#### Records provided

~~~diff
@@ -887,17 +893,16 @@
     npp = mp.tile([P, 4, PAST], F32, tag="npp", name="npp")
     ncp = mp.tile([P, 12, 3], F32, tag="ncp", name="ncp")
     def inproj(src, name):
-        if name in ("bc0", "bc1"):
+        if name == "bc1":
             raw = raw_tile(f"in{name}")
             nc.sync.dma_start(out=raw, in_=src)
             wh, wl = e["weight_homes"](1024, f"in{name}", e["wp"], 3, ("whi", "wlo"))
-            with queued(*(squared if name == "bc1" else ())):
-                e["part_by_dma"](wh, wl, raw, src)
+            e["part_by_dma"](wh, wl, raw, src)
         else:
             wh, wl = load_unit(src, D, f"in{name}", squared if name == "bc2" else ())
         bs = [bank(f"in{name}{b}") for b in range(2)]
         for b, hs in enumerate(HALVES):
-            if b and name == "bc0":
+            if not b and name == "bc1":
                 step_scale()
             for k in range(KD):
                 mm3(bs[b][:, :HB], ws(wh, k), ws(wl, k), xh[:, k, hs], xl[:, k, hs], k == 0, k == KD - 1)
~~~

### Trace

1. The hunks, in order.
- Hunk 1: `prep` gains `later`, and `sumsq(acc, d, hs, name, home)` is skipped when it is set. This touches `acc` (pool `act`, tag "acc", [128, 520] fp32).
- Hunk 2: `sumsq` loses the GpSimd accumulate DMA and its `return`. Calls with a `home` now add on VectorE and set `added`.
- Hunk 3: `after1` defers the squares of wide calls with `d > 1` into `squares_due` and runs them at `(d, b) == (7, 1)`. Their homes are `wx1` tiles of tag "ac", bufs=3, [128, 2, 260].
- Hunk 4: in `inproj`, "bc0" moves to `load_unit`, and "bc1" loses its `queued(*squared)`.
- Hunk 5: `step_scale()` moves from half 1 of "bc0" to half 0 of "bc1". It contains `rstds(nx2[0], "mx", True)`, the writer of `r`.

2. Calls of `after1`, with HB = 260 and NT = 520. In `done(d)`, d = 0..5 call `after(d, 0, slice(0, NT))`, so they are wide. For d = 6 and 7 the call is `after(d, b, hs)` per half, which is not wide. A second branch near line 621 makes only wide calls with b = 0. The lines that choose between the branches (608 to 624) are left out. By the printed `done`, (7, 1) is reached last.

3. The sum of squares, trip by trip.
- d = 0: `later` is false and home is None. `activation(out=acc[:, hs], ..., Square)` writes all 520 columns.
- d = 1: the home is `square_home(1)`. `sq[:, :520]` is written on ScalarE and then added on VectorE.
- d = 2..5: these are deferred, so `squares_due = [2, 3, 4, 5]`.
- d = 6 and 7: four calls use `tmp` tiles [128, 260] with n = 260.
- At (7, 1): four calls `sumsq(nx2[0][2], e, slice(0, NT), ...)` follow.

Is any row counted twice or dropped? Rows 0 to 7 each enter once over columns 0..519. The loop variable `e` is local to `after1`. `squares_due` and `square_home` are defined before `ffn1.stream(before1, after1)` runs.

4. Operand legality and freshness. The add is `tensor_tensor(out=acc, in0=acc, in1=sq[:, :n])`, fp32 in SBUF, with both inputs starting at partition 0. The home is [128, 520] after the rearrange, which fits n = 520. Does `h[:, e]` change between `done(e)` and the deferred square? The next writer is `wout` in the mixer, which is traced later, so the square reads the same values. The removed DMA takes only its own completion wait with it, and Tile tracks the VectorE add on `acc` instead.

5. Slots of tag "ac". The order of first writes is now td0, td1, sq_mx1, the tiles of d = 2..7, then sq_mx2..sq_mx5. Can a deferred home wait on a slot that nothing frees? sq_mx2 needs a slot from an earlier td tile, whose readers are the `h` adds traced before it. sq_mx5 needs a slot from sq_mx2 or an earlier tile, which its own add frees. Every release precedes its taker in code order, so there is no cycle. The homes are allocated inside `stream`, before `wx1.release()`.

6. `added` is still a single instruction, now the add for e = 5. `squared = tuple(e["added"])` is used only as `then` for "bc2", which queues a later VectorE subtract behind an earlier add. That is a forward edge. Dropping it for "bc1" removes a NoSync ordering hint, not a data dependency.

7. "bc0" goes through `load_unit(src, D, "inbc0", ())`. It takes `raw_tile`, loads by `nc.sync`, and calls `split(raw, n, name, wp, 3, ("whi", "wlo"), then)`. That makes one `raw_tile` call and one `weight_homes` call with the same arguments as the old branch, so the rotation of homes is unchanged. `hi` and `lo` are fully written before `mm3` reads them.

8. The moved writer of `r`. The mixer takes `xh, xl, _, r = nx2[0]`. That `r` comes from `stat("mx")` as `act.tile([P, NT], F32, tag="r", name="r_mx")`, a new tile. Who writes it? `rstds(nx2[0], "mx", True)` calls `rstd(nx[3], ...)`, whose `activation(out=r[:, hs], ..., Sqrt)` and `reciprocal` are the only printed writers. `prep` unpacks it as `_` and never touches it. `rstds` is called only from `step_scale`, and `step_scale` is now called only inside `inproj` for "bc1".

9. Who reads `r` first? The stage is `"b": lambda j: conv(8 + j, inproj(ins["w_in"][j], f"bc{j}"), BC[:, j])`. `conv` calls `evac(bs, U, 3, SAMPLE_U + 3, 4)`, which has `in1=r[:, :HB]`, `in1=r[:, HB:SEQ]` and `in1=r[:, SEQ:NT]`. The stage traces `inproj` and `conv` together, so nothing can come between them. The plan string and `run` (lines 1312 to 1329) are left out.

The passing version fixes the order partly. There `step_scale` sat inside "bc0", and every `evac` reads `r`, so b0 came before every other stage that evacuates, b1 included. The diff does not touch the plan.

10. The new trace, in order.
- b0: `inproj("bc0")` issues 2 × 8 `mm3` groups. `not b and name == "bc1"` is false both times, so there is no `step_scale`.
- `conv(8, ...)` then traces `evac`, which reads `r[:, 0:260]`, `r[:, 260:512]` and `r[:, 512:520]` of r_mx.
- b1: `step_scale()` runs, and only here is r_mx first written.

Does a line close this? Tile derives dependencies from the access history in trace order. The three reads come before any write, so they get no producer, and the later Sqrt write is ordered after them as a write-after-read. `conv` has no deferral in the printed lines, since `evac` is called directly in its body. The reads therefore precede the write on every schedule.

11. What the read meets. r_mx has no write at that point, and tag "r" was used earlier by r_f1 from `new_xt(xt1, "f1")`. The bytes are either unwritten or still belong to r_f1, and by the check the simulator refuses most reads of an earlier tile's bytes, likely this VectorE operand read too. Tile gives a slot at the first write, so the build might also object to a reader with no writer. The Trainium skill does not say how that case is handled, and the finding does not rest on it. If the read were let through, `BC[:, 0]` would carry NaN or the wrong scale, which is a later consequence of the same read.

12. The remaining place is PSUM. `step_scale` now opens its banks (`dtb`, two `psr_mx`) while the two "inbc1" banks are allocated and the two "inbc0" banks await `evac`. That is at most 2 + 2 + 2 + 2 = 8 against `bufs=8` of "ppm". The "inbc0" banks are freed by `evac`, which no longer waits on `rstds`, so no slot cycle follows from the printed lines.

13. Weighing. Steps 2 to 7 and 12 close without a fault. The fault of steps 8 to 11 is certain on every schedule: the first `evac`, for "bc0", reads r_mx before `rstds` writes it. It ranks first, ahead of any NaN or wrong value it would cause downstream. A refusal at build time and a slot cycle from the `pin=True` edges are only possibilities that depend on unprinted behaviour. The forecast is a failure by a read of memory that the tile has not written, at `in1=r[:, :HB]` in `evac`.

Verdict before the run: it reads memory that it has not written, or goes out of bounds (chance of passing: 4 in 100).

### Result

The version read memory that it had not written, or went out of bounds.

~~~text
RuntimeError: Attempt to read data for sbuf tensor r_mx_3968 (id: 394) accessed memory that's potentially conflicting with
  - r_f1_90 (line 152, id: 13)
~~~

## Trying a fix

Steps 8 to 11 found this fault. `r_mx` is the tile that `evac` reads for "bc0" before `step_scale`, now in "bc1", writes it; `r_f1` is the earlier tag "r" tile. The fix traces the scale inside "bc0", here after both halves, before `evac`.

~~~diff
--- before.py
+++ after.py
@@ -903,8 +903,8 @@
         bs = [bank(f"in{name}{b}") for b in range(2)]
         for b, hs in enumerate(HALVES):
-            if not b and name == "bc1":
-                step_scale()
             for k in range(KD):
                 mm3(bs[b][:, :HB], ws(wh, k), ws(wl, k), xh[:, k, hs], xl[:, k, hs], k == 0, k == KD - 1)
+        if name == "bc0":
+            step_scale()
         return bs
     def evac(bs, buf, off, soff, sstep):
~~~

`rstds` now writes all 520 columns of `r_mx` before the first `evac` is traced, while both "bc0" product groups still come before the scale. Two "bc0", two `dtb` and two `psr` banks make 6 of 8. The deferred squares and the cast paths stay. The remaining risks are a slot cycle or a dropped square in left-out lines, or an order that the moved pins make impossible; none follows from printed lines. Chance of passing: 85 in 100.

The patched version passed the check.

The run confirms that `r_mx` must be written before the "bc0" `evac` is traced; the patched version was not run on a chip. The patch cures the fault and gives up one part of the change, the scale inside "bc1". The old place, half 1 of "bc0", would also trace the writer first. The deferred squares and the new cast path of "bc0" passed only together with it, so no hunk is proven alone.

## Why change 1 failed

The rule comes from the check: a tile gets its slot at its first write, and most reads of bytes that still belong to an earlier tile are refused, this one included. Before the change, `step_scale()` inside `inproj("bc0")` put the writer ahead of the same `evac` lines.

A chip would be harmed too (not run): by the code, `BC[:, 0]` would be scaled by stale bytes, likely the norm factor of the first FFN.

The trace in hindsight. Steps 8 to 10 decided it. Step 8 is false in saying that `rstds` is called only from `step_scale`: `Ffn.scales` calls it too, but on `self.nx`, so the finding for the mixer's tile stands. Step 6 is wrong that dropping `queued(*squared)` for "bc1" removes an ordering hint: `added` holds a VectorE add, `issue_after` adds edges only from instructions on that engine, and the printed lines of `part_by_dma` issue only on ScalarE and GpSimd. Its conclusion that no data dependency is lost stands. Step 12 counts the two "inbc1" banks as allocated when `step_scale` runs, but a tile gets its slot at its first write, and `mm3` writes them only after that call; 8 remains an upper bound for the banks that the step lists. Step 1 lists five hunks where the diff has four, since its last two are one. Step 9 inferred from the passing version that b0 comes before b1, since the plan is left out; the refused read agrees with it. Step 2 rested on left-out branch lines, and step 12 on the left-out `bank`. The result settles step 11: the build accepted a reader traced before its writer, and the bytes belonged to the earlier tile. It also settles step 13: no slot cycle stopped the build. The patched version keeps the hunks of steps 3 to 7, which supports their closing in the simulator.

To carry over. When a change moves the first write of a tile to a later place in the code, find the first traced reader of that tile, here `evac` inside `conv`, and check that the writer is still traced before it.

########

The lines to return are those in the entries above that hold "prep".

- Hunk 1: `prep` gains `later`, and `sumsq(acc, d, hs, name, home)` is skipped when it is set. This touches `acc` (pool `act`, tag "acc", [128, 520] fp32).
8. The moved writer of `r`. The mixer takes `xh, xl, _, r = nx2[0]`. That `r` comes from `stat("mx")` as `act.tile([P, NT], F32, tag="r", name="r_mx")`, a new tile. Who writes it? `rstds(nx2[0], "mx", True)` calls `rstd(nx[3], ...)`, whose `activation(out=r[:, hs], ..., Sqrt)` and `reciprocal` are the only printed writers. `prep` unpacks it as `_` and never touches it. `rstds` is called only from `step_scale`, and `step_scale` is now called only inside `inproj` for "bc1".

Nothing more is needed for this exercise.